» YOUR INSTRUCTIONS:
Restate the records below word for word, leaving nothing out.

━━━━━━━━

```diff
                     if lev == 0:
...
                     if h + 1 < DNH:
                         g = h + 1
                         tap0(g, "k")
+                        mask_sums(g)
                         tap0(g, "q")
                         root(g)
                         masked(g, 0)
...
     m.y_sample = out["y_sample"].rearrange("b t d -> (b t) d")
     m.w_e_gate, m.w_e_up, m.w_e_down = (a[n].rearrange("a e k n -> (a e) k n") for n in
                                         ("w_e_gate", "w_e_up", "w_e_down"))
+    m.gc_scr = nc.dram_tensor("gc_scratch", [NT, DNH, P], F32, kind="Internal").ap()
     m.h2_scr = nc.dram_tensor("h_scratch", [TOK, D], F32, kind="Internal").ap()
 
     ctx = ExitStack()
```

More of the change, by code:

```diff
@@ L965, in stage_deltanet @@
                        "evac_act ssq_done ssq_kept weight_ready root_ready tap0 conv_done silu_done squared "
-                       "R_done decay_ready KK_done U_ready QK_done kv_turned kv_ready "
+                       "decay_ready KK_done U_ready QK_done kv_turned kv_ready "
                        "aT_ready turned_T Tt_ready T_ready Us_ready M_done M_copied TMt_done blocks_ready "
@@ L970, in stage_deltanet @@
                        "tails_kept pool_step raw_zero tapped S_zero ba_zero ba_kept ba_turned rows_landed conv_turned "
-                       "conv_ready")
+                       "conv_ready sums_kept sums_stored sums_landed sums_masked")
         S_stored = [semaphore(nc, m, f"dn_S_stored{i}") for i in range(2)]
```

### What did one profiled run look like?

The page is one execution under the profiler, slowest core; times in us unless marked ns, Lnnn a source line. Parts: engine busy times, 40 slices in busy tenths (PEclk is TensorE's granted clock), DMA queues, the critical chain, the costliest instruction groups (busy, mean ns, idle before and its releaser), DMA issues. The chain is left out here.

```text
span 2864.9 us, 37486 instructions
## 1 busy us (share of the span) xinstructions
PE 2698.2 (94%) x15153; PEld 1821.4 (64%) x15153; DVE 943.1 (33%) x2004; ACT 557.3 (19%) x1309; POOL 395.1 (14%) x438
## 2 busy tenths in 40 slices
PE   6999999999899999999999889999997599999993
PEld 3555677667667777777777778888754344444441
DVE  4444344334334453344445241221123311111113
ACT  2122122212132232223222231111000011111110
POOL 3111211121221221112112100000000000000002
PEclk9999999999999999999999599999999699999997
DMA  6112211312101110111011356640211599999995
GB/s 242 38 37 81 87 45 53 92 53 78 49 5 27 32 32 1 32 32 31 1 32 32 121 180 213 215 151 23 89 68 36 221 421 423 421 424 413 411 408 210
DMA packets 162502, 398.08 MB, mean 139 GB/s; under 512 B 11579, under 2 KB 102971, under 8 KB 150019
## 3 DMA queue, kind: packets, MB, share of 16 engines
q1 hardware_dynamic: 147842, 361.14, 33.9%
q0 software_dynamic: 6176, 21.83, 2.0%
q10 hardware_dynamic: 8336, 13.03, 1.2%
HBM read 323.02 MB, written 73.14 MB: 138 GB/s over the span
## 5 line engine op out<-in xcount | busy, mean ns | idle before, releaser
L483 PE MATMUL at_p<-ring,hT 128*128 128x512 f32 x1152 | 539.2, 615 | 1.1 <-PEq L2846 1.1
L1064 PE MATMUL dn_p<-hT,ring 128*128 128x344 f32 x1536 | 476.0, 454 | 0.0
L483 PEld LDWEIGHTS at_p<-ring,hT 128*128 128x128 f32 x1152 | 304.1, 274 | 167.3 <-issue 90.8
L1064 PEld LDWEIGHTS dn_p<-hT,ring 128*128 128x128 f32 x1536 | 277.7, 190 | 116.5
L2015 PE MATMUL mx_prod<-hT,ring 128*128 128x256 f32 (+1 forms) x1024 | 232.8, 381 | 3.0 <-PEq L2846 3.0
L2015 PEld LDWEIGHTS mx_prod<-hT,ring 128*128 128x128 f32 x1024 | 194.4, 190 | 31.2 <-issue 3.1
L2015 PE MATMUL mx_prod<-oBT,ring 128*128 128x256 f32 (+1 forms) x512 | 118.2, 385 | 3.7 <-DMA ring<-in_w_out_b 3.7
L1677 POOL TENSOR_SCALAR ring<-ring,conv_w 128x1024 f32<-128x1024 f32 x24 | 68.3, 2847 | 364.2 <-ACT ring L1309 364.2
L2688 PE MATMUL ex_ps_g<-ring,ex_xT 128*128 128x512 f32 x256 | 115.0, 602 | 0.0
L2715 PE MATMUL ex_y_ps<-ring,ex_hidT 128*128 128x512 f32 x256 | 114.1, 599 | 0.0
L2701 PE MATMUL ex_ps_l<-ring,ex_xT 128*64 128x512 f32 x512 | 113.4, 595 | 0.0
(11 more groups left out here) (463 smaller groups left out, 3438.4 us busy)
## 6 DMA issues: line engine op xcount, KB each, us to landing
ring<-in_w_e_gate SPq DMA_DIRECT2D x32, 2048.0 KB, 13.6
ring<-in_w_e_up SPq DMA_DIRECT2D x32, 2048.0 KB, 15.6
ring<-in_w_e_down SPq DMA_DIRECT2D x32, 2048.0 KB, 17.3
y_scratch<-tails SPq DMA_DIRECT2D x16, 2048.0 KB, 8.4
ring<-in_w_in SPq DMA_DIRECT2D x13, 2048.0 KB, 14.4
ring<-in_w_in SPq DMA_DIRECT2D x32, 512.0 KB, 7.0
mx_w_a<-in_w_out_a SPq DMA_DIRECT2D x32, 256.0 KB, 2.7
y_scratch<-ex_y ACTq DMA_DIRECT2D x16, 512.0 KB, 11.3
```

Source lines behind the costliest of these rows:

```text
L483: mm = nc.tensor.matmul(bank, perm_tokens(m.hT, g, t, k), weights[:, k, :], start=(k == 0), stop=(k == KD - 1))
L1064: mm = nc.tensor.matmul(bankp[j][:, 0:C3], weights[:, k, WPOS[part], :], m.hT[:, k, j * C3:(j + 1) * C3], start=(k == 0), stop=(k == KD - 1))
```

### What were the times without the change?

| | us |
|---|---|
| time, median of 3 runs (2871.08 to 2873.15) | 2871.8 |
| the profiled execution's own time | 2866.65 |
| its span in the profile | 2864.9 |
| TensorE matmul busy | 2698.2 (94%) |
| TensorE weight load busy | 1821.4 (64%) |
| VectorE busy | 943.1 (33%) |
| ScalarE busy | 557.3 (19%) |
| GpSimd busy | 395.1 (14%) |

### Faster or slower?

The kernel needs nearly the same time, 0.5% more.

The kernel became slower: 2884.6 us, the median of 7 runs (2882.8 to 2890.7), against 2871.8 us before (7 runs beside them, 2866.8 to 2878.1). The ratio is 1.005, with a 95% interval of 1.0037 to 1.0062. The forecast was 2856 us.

━━━━━━━━

» SOLUTION:
```diff
                     if lev == 0:
...
                     if h + 1 < DNH:
                         g = h + 1
                         tap0(g, "k")
+                        mask_sums(g)
                         tap0(g, "q")
                         root(g)
                         masked(g, 0)
...
     m.y_sample = out["y_sample"].rearrange("b t d -> (b t) d")
     m.w_e_gate, m.w_e_up, m.w_e_down = (a[n].rearrange("a e k n -> (a e) k n") for n in
                                         ("w_e_gate", "w_e_up", "w_e_down"))
+    m.gc_scr = nc.dram_tensor("gc_scratch", [NT, DNH, P], F32, kind="Internal").ap()
     m.h2_scr = nc.dram_tensor("h_scratch", [TOK, D], F32, kind="Internal").ap()
 
     ctx = ExitStack()
```

More of the change, by code:

```diff
@@ L965, in stage_deltanet @@
                        "evac_act ssq_done ssq_kept weight_ready root_ready tap0 conv_done silu_done squared "
-                       "R_done decay_ready KK_done U_ready QK_done kv_turned kv_ready "
+                       "decay_ready KK_done U_ready QK_done kv_turned kv_ready "
                        "aT_ready turned_T Tt_ready T_ready Us_ready M_done M_copied TMt_done blocks_ready "
@@ L970, in stage_deltanet @@
                        "tails_kept pool_step raw_zero tapped S_zero ba_zero ba_kept ba_turned rows_landed conv_turned "
-                       "conv_ready")
+                       "conv_ready sums_kept sums_stored sums_landed sums_masked")
         S_stored = [semaphore(nc, m, f"dn_S_stored{i}") for i in range(2)]
```

### What did one profiled run look like?

The page is one execution under the profiler, slowest core; times in us unless marked ns, Lnnn a source line. Parts: engine busy times, 40 slices in busy tenths (PEclk is TensorE's granted clock), DMA queues, the critical chain, the costliest instruction groups (busy, mean ns, idle before and its releaser), DMA issues. The chain is left out here.

```text
span 2864.9 us, 37486 instructions
## 1 busy us (share of the span) xinstructions
PE 2698.2 (94%) x15153; PEld 1821.4 (64%) x15153; DVE 943.1 (33%) x2004; ACT 557.3 (19%) x1309; POOL 395.1 (14%) x438
## 2 busy tenths in 40 slices
PE   6999999999899999999999889999997599999993
PEld 3555677667667777777777778888754344444441
DVE  4444344334334453344445241221123311111113
ACT  2122122212132232223222231111000011111110
POOL 3111211121221221112112100000000000000002
PEclk9999999999999999999999599999999699999997
DMA  6112211312101110111011356640211599999995
GB/s 242 38 37 81 87 45 53 92 53 78 49 5 27 32 32 1 32 32 31 1 32 32 121 180 213 215 151 23 89 68 36 221 421 423 421 424 413 411 408 210
DMA packets 162502, 398.08 MB, mean 139 GB/s; under 512 B 11579, under 2 KB 102971, under 8 KB 150019
## 3 DMA queue, kind: packets, MB, share of 16 engines
q1 hardware_dynamic: 147842, 361.14, 33.9%
q0 software_dynamic: 6176, 21.83, 2.0%
q10 hardware_dynamic: 8336, 13.03, 1.2%
HBM read 323.02 MB, written 73.14 MB: 138 GB/s over the span
## 5 line engine op out<-in xcount | busy, mean ns | idle before, releaser
L483 PE MATMUL at_p<-ring,hT 128*128 128x512 f32 x1152 | 539.2, 615 | 1.1 <-PEq L2846 1.1
L1064 PE MATMUL dn_p<-hT,ring 128*128 128x344 f32 x1536 | 476.0, 454 | 0.0
L483 PEld LDWEIGHTS at_p<-ring,hT 128*128 128x128 f32 x1152 | 304.1, 274 | 167.3 <-issue 90.8
L1064 PEld LDWEIGHTS dn_p<-hT,ring 128*128 128x128 f32 x1536 | 277.7, 190 | 116.5
L2015 PE MATMUL mx_prod<-hT,ring 128*128 128x256 f32 (+1 forms) x1024 | 232.8, 381 | 3.0 <-PEq L2846 3.0
L2015 PEld LDWEIGHTS mx_prod<-hT,ring 128*128 128x128 f32 x1024 | 194.4, 190 | 31.2 <-issue 3.1
L2015 PE MATMUL mx_prod<-oBT,ring 128*128 128x256 f32 (+1 forms) x512 | 118.2, 385 | 3.7 <-DMA ring<-in_w_out_b 3.7
L1677 POOL TENSOR_SCALAR ring<-ring,conv_w 128x1024 f32<-128x1024 f32 x24 | 68.3, 2847 | 364.2 <-ACT ring L1309 364.2
L2688 PE MATMUL ex_ps_g<-ring,ex_xT 128*128 128x512 f32 x256 | 115.0, 602 | 0.0
L2715 PE MATMUL ex_y_ps<-ring,ex_hidT 128*128 128x512 f32 x256 | 114.1, 599 | 0.0
L2701 PE MATMUL ex_ps_l<-ring,ex_xT 128*64 128x512 f32 x512 | 113.4, 595 | 0.0
(11 more groups left out here) (463 smaller groups left out, 3438.4 us busy)
## 6 DMA issues: line engine op xcount, KB each, us to landing
ring<-in_w_e_gate SPq DMA_DIRECT2D x32, 2048.0 KB, 13.6
ring<-in_w_e_up SPq DMA_DIRECT2D x32, 2048.0 KB, 15.6
ring<-in_w_e_down SPq DMA_DIRECT2D x32, 2048.0 KB, 17.3
y_scratch<-tails SPq DMA_DIRECT2D x16, 2048.0 KB, 8.4
ring<-in_w_in SPq DMA_DIRECT2D x13, 2048.0 KB, 14.4
ring<-in_w_in SPq DMA_DIRECT2D x32, 512.0 KB, 7.0
mx_w_a<-in_w_out_a SPq DMA_DIRECT2D x32, 256.0 KB, 2.7
y_scratch<-ex_y ACTq DMA_DIRECT2D x16, 512.0 KB, 11.3
```

Source lines behind the costliest of these rows:

```text
L483: mm = nc.tensor.matmul(bank, perm_tokens(m.hT, g, t, k), weights[:, k, :], start=(k == 0), stop=(k == KD - 1))
L1064: mm = nc.tensor.matmul(bankp[j][:, 0:C3], weights[:, k, WPOS[part], :], m.hT[:, k, j * C3:(j + 1) * C3], start=(k == 0), stop=(k == KD - 1))
```

### What were the times without the change?

| | us |
|---|---|
| time, median of 3 runs (2871.08 to 2873.15) | 2871.8 |
| the profiled execution's own time | 2866.65 |
| its span in the profile | 2864.9 |
| TensorE matmul busy | 2698.2 (94%) |
| TensorE weight load busy | 1821.4 (64%) |
| VectorE busy | 943.1 (33%) |
| ScalarE busy | 557.3 (19%) |
| GpSimd busy | 395.1 (14%) |

### Faster or slower?

The kernel needs nearly the same time, 0.5% more.

The kernel became slower: 2884.6 us, the median of 7 runs (2882.8 to 2890.7), against 2871.8 us before (7 runs beside them, 2866.8 to 2878.1). The ratio is 1.005, with a 95% interval of 1.0037 to 1.0062. The forecast was 2856 us.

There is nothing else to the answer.